Task to complete - Keep only the lines that hold the string "lambda", filtering out the rest of the entries below.

Supplied information -
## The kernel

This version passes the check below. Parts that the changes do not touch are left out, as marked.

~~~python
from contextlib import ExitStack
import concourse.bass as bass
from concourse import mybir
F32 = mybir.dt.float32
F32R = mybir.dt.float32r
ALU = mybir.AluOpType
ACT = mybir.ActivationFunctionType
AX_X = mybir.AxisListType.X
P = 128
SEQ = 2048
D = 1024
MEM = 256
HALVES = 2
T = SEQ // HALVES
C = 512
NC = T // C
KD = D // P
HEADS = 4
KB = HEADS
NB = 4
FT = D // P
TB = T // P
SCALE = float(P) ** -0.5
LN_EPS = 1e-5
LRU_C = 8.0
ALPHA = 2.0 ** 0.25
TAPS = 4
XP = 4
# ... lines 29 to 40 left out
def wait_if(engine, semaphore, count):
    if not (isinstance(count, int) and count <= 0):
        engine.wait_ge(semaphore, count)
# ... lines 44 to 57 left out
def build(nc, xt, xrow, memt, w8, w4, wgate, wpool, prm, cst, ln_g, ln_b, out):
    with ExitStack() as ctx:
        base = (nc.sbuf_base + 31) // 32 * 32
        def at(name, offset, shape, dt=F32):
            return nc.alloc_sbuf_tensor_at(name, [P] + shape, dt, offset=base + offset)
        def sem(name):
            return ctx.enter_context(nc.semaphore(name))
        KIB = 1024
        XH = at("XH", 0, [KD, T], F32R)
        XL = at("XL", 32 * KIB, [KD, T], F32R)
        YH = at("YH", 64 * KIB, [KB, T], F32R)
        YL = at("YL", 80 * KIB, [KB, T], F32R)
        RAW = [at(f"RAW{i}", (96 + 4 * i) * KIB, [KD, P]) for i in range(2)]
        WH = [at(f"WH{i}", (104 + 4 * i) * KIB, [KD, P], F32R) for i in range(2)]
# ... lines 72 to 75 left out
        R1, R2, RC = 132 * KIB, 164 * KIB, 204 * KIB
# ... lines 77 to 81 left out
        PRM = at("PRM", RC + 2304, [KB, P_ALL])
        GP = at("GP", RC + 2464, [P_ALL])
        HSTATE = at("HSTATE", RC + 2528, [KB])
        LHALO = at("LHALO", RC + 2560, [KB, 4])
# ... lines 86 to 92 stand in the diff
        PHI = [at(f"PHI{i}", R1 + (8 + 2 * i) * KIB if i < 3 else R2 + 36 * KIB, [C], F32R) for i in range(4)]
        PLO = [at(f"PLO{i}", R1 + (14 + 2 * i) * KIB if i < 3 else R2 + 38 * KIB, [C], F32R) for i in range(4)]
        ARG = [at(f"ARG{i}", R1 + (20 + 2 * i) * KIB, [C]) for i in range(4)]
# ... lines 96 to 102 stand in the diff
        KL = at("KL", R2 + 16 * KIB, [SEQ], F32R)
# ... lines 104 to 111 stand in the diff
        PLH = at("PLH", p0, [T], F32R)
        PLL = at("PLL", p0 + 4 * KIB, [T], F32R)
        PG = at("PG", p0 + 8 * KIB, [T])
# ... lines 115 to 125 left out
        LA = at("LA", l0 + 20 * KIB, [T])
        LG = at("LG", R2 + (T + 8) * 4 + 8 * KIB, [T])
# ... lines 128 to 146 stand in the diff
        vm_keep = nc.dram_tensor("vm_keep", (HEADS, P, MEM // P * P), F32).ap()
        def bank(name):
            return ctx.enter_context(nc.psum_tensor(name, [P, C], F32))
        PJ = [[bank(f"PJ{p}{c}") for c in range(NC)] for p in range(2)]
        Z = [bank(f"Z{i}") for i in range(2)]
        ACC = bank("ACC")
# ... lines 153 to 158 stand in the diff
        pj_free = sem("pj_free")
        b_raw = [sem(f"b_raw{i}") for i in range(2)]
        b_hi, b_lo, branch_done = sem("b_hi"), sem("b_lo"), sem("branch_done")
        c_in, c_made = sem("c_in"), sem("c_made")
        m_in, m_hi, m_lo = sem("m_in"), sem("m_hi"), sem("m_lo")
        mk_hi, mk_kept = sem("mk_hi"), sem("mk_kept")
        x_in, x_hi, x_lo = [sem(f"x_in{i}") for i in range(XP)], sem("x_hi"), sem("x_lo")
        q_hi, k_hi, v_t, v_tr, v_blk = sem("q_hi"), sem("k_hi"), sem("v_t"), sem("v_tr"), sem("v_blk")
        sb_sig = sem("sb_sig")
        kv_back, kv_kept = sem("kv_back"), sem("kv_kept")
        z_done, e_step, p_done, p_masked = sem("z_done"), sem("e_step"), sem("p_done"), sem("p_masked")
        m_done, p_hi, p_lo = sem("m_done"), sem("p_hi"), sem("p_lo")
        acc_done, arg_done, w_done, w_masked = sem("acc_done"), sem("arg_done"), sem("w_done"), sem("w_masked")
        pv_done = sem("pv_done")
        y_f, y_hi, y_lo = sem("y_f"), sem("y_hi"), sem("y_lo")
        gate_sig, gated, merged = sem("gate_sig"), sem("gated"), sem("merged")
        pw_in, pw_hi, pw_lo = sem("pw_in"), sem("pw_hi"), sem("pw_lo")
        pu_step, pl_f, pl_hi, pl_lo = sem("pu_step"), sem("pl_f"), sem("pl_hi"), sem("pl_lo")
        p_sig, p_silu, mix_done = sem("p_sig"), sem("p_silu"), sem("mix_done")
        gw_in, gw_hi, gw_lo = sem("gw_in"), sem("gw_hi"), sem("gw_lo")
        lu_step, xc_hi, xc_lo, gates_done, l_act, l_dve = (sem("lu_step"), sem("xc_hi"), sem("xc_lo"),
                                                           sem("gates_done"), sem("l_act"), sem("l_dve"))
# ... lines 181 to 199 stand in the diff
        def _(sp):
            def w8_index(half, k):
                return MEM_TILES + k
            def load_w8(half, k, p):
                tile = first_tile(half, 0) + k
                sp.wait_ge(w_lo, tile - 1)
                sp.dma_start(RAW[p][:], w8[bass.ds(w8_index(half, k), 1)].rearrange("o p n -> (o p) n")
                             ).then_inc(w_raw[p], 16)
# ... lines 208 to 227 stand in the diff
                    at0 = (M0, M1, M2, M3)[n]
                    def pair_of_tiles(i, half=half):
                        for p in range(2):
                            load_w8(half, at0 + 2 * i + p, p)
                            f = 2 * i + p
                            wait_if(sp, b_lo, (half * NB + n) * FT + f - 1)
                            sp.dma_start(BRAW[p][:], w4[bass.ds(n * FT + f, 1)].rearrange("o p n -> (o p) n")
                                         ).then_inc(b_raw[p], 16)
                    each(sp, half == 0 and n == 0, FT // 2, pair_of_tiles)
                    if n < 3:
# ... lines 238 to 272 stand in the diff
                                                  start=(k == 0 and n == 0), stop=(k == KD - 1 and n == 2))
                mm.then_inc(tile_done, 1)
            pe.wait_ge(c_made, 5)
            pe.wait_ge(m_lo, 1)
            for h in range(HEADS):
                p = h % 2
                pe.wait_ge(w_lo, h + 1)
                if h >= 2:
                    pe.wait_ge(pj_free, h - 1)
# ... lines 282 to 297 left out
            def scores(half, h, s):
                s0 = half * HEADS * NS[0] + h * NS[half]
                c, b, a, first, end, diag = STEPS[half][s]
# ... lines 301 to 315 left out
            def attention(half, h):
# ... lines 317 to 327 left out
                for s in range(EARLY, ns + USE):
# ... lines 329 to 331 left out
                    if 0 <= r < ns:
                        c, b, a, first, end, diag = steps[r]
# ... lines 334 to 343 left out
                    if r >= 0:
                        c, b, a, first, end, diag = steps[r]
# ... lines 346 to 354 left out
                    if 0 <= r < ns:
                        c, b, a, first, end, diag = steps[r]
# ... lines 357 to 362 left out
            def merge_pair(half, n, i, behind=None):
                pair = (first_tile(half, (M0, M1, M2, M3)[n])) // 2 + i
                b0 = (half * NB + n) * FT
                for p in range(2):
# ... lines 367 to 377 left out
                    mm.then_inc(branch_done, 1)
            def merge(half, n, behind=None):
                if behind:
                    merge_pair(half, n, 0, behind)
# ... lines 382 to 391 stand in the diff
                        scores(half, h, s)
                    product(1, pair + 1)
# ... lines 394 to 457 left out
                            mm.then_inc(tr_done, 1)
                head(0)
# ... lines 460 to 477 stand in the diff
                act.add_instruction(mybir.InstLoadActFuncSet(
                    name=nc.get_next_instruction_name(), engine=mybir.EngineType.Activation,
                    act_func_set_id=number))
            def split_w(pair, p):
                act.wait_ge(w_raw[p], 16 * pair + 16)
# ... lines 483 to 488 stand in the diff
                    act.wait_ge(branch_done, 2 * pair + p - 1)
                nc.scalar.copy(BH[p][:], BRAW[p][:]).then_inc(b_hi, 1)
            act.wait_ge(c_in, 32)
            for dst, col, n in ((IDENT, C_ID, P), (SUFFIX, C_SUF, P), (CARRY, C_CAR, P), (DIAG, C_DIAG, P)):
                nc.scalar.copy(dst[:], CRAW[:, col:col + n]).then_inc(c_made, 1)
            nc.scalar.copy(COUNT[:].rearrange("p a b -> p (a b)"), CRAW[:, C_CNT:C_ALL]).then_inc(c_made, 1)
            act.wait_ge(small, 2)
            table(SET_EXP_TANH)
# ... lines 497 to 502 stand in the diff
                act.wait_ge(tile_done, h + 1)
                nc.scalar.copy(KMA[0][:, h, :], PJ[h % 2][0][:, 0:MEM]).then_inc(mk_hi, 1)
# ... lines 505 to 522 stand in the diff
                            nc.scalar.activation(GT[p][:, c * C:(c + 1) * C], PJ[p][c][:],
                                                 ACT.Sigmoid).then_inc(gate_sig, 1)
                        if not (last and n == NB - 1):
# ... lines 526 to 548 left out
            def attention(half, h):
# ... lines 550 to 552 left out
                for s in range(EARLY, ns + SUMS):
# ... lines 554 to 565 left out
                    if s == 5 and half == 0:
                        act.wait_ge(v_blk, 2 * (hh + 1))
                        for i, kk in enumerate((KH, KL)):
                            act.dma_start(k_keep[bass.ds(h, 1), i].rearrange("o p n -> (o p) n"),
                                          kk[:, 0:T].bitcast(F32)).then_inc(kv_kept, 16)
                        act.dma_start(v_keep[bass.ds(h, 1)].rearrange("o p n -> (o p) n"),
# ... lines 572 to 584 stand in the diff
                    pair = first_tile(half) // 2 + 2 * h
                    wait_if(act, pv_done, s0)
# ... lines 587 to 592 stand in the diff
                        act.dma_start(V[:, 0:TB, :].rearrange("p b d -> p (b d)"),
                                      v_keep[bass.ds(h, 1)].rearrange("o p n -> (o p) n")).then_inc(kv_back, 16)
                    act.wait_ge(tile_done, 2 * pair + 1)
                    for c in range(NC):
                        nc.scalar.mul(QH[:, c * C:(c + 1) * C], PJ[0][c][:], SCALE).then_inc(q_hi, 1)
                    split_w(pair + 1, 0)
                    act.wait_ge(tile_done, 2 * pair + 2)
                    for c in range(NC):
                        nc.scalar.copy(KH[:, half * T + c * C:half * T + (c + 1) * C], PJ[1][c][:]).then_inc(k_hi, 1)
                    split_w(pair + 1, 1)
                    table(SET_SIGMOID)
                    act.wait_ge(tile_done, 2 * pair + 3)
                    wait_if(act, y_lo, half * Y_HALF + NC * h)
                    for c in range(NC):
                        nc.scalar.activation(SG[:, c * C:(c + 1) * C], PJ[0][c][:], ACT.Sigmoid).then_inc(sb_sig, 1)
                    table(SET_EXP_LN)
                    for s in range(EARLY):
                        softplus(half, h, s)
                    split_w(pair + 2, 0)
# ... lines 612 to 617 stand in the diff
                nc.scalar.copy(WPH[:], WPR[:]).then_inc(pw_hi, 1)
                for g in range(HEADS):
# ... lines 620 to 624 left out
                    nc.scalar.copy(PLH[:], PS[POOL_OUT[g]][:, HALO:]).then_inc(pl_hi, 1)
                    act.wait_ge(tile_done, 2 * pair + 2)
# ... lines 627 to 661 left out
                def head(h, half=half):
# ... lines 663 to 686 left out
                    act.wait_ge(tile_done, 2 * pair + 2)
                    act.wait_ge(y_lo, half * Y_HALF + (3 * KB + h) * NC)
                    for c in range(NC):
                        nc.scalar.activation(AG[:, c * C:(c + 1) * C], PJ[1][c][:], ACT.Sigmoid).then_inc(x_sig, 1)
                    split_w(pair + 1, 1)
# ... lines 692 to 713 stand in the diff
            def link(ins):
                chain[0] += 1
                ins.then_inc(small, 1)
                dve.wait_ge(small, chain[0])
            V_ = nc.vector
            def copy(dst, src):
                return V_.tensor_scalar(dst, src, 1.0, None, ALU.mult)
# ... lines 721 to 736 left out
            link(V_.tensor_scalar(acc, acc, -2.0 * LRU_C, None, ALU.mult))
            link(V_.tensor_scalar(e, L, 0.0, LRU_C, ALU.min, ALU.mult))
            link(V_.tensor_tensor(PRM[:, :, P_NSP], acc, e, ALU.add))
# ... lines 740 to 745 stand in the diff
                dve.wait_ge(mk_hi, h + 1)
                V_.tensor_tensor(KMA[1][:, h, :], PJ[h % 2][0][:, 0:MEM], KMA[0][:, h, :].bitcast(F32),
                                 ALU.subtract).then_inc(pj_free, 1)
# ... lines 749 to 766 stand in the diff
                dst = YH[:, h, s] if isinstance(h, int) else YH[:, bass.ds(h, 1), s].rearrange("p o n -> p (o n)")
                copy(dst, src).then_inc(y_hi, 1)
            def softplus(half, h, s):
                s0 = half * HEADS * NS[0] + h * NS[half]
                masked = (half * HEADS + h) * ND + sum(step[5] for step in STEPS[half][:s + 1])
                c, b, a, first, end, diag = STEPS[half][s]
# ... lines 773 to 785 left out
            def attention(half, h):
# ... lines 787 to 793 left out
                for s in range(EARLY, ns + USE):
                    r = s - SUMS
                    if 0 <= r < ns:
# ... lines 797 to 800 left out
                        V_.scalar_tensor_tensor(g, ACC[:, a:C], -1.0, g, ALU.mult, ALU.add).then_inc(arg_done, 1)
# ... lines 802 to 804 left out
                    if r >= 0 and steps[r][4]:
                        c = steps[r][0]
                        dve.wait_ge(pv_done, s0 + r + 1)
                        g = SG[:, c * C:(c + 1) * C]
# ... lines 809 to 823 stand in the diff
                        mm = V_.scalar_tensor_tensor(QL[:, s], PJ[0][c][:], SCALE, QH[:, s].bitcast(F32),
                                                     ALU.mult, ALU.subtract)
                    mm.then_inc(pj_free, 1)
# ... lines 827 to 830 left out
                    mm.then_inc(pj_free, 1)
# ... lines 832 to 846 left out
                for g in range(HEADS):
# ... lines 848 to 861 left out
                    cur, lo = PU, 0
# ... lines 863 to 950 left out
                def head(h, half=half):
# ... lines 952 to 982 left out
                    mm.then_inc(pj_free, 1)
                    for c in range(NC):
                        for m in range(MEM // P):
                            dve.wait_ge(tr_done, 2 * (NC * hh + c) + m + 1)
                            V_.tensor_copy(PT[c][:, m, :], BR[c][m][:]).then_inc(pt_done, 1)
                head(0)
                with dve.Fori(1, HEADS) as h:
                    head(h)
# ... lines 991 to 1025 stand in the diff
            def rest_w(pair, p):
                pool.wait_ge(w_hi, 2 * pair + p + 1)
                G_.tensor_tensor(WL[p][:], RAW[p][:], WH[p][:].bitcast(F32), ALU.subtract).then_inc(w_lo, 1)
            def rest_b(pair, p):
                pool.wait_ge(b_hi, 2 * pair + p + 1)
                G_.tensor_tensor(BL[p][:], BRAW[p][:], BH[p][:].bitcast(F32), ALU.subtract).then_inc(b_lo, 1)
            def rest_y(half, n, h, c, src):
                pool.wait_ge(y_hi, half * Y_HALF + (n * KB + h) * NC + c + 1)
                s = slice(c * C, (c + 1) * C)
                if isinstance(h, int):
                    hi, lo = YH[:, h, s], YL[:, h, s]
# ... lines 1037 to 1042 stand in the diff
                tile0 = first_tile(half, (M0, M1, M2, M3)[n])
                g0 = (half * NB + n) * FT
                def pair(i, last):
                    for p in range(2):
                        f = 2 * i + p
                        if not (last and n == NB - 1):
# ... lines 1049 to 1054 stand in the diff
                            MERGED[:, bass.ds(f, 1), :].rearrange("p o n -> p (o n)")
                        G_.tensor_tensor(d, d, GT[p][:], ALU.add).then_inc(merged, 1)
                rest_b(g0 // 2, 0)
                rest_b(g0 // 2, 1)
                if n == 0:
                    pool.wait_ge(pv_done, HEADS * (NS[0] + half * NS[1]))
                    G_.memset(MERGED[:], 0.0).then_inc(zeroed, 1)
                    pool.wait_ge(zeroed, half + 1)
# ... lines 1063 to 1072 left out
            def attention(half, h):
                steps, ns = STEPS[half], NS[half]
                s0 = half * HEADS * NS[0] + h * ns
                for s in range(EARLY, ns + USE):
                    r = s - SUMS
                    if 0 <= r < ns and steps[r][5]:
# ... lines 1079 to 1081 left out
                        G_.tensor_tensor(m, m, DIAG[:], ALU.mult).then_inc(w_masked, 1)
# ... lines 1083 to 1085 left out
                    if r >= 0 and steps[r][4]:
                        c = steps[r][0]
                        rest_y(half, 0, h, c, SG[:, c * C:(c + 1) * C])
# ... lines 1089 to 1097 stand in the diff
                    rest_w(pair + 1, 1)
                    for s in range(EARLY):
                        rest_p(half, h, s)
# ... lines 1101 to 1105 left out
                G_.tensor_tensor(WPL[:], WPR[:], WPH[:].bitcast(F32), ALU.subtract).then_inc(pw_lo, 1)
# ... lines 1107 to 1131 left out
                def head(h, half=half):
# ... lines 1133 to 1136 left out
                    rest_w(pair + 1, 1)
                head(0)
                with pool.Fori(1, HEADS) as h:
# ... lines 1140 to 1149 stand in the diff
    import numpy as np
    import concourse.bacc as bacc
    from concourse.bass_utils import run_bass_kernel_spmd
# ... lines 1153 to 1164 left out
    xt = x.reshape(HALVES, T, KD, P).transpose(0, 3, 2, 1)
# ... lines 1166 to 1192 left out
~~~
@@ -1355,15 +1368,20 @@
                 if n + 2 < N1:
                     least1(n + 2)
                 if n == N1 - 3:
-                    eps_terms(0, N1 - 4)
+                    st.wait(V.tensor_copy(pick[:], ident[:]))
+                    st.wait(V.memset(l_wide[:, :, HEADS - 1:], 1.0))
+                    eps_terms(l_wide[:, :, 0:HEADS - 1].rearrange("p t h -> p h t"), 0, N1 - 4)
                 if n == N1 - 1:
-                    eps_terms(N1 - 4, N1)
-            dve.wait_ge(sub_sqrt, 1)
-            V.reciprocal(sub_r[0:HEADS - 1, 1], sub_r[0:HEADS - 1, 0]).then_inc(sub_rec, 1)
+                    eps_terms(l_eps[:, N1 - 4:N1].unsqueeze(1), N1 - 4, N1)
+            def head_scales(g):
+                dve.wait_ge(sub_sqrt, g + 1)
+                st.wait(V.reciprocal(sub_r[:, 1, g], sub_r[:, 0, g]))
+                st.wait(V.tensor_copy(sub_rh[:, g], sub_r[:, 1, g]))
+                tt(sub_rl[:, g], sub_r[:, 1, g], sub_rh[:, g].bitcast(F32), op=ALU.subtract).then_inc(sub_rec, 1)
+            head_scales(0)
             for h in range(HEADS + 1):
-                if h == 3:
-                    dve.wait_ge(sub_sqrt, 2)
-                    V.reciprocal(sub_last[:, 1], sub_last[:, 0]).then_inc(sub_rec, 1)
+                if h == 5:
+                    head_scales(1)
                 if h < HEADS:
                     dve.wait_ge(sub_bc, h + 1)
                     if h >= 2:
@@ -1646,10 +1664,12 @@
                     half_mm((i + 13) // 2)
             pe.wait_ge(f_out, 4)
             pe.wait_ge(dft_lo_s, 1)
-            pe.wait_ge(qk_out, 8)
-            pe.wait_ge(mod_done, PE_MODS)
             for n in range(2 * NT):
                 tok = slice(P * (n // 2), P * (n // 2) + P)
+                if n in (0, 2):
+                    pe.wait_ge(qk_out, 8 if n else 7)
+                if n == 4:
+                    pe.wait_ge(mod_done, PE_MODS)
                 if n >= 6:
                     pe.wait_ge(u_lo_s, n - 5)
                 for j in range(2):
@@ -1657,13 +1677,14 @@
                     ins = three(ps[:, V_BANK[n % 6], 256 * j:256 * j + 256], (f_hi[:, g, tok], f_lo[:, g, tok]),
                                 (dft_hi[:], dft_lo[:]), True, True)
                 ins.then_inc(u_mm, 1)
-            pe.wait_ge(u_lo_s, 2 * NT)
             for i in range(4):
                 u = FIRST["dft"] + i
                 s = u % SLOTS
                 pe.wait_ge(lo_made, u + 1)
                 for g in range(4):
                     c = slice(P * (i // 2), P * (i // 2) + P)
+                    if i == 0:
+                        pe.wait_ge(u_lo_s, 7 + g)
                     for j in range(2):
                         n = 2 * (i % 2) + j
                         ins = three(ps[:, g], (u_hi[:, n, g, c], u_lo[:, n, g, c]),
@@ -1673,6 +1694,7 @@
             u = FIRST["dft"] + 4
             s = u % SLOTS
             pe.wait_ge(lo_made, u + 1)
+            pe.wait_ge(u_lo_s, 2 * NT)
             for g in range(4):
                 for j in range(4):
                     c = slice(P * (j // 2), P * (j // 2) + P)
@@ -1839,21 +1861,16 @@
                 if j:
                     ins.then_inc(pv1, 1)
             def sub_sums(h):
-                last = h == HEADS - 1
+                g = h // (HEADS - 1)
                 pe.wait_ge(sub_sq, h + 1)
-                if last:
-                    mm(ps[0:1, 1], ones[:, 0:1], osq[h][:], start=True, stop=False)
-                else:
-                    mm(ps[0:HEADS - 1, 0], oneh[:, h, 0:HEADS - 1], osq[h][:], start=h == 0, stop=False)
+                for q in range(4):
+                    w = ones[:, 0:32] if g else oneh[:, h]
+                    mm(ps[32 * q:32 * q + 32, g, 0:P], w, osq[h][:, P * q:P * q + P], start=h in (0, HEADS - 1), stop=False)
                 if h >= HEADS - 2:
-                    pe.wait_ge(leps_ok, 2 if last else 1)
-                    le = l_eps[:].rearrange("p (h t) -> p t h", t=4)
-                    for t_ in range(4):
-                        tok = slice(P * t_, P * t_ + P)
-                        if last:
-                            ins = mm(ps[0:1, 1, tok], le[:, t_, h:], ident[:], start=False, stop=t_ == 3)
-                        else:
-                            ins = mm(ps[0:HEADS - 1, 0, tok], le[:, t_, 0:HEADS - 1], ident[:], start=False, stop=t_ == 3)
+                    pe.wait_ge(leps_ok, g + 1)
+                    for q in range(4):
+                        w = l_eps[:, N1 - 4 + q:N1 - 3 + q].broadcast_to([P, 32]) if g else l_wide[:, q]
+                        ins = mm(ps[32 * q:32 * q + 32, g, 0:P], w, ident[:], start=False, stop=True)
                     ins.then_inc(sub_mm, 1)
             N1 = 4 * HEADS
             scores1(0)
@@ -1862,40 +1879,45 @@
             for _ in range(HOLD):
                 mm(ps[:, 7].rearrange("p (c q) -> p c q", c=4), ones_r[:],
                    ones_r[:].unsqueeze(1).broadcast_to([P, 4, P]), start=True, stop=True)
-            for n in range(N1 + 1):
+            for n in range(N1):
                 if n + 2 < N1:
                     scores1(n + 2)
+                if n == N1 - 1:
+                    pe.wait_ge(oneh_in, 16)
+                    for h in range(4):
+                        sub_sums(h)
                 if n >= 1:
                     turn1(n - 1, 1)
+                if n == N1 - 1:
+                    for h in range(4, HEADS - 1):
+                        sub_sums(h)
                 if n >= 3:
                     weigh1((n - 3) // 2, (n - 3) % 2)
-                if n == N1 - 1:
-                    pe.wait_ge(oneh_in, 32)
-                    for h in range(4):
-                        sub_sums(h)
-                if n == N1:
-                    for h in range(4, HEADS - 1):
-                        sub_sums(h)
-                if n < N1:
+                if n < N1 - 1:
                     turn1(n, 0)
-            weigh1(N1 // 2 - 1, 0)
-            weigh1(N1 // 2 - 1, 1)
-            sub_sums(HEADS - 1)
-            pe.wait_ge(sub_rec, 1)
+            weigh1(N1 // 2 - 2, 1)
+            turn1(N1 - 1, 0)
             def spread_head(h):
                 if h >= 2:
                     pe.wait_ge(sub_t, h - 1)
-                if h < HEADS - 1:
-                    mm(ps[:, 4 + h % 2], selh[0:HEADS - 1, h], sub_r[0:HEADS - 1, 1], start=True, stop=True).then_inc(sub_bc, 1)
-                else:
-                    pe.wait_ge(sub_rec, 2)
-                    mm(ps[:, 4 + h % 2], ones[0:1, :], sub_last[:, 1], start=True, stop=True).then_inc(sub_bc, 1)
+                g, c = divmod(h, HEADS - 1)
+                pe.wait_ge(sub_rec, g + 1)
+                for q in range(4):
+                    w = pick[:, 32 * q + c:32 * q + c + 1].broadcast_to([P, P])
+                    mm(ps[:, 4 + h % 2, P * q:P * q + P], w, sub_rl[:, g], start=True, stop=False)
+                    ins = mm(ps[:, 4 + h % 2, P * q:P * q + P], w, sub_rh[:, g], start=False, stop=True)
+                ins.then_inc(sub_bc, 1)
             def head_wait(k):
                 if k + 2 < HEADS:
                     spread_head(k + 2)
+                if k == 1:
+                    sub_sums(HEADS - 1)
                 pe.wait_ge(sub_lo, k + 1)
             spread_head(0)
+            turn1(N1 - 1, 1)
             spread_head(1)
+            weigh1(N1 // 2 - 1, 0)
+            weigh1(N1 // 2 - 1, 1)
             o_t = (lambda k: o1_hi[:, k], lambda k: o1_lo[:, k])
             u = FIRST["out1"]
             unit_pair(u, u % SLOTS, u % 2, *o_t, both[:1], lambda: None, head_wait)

Final answer -
             o_t = (lambda k: o1_hi[:, k], lambda k: o1_lo[:, k])
             unit_pair(u, u % SLOTS, u % 2, *o_t, both[:1], lambda: None, head_wait)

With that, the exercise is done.